WHAT THIS TASK INVOLVES:
Pull out every line with the word "posb" from the entries below.

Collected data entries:
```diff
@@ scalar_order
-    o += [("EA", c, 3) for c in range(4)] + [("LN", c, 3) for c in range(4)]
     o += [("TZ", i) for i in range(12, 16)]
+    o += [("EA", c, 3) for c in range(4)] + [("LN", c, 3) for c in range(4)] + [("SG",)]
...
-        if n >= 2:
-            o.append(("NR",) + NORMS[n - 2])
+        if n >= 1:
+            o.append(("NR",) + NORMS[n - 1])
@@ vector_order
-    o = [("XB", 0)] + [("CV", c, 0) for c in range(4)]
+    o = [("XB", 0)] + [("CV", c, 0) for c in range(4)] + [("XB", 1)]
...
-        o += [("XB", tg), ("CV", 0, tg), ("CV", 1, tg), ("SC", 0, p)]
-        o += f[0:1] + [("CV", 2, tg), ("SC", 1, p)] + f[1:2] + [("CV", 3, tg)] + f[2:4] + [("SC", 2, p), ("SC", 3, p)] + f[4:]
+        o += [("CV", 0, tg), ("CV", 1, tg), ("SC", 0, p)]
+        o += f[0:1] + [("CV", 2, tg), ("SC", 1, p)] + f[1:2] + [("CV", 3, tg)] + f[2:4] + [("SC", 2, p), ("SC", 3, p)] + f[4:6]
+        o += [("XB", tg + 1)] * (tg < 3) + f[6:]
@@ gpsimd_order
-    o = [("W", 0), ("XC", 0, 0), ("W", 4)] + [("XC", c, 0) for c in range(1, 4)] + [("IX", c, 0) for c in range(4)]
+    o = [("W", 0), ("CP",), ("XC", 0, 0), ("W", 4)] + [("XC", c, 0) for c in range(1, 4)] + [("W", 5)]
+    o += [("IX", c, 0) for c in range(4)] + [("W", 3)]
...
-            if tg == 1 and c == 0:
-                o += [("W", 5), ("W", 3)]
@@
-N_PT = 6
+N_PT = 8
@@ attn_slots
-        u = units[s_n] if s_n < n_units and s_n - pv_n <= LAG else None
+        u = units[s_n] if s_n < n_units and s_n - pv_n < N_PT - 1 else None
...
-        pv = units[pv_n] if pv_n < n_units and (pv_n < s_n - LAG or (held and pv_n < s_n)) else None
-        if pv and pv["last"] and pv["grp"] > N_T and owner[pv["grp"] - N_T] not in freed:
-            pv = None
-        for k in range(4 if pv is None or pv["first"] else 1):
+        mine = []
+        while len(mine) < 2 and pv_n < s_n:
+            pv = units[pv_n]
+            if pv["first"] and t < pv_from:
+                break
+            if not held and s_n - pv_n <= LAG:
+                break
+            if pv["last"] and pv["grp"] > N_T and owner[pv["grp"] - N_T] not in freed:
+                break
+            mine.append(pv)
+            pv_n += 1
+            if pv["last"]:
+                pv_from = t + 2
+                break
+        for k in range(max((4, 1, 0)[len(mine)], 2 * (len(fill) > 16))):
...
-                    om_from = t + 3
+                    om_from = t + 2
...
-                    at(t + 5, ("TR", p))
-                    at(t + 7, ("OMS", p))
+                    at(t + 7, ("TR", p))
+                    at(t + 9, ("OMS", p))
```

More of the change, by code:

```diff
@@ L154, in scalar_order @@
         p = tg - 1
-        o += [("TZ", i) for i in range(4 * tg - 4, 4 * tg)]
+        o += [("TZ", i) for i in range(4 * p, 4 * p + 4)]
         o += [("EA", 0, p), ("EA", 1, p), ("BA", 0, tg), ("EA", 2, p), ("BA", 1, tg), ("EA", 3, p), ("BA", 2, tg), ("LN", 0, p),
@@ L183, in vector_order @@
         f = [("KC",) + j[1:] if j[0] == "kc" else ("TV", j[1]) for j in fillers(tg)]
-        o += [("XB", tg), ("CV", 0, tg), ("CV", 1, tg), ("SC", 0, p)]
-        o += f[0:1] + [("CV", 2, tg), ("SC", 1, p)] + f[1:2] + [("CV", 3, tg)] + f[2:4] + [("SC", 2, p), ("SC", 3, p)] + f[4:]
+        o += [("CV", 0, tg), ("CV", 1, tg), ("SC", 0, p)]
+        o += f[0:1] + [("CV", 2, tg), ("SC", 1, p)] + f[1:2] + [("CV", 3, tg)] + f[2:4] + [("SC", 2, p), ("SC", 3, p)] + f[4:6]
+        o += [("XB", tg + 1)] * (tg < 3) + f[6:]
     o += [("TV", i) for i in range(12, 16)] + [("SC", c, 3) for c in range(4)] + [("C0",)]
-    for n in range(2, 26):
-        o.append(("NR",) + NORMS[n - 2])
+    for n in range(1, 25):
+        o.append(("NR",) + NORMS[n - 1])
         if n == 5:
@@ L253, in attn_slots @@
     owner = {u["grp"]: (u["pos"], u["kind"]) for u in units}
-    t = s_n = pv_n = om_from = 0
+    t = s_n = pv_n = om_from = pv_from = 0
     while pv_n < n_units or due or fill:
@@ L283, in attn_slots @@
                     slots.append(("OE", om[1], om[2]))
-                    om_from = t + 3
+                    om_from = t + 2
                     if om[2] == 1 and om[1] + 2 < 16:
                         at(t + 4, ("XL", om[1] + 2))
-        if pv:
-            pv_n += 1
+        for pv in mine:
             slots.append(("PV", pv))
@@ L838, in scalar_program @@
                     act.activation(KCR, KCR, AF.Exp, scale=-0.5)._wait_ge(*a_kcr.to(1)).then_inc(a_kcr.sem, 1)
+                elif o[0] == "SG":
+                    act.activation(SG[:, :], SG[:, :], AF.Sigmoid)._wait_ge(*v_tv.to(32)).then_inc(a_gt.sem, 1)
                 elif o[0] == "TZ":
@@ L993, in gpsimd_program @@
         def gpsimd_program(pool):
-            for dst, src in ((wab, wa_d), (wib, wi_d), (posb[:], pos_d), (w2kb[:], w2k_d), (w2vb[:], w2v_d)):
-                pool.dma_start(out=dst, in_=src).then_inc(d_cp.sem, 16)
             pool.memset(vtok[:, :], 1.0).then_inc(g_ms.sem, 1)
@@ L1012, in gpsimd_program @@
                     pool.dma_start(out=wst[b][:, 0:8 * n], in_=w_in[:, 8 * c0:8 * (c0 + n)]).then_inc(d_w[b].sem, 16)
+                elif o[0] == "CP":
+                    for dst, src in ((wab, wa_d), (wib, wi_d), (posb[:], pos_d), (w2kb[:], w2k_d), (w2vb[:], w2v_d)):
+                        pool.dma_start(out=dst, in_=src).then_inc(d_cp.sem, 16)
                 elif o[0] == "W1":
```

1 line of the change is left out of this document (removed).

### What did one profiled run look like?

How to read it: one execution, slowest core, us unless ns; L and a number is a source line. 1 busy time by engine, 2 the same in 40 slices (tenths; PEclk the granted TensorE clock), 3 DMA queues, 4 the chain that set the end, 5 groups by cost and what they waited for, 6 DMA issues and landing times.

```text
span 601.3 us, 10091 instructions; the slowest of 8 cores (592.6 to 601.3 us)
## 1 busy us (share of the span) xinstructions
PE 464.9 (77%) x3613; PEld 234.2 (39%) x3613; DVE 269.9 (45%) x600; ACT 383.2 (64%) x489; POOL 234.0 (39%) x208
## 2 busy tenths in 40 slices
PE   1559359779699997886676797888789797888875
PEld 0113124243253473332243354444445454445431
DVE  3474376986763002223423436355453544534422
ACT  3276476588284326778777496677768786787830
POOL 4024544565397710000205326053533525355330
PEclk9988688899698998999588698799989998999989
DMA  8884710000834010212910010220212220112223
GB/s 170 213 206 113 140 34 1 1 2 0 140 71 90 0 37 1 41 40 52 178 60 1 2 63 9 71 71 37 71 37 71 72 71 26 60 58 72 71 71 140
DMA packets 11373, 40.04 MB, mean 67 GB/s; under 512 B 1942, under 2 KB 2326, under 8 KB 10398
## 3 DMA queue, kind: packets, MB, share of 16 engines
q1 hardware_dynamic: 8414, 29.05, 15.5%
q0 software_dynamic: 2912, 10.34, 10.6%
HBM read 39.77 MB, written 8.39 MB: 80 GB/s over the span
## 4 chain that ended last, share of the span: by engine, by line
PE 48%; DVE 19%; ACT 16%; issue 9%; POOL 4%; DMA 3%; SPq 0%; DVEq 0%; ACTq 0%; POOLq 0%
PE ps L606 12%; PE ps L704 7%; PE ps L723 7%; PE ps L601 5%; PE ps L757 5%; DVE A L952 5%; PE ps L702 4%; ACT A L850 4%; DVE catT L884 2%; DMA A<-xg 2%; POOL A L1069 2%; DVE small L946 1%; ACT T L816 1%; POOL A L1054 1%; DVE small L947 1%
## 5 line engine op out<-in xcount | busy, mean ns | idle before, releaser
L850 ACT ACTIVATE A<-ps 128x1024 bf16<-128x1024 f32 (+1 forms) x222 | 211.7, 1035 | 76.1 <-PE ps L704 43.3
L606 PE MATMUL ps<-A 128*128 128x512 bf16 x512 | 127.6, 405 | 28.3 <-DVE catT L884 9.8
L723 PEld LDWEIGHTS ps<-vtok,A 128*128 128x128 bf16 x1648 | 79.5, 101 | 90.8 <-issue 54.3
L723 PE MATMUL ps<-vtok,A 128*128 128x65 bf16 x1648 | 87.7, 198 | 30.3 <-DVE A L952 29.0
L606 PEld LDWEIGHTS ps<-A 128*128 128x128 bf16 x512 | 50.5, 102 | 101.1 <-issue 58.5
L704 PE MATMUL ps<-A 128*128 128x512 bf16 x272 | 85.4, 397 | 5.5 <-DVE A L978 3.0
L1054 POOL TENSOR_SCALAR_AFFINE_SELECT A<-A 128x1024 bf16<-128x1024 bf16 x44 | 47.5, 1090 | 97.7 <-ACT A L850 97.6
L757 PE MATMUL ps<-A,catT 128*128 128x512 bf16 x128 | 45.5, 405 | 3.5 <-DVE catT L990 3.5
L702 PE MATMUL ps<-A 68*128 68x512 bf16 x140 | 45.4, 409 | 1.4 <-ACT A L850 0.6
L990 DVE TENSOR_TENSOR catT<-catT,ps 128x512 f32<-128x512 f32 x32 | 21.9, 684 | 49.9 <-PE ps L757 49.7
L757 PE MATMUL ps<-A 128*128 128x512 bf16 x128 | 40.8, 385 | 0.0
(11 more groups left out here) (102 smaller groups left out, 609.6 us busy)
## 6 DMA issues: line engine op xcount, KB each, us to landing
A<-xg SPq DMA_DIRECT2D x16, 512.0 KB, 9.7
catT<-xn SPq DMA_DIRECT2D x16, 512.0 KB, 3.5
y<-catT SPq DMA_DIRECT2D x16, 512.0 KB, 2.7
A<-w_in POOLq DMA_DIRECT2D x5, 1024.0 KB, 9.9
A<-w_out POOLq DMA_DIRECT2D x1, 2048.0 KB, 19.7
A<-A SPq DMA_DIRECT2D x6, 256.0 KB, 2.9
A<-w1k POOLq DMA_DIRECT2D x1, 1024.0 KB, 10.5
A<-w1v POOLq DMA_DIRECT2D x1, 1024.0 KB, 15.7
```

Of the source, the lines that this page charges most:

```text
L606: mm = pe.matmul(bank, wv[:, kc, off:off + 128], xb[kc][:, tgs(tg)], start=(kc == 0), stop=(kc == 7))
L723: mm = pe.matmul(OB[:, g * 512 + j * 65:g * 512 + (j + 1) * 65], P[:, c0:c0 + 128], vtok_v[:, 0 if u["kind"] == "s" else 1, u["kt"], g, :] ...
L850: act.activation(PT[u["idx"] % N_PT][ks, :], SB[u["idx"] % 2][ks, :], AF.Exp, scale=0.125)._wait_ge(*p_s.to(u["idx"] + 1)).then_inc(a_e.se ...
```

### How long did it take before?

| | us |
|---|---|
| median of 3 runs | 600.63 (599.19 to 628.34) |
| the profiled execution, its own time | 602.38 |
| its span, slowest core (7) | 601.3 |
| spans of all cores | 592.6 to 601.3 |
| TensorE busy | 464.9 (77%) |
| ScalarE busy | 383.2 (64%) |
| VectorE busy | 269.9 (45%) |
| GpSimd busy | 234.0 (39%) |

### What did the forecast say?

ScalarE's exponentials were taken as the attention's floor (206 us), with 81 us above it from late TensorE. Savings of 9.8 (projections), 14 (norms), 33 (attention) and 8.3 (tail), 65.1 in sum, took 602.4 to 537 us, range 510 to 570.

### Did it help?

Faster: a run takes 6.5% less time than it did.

SOLUTION TO THE PROBLEM:
-            for dst, src in ((wab, wa_d), (wib, wi_d), (posb[:], pos_d), (w2kb[:], w2k_d), (w2vb[:], w2v_d)):
+                    for dst, src in ((wab, wa_d), (wib, wi_d), (posb[:], pos_d), (w2kb[:], w2k_d), (w2vb[:], w2v_d)):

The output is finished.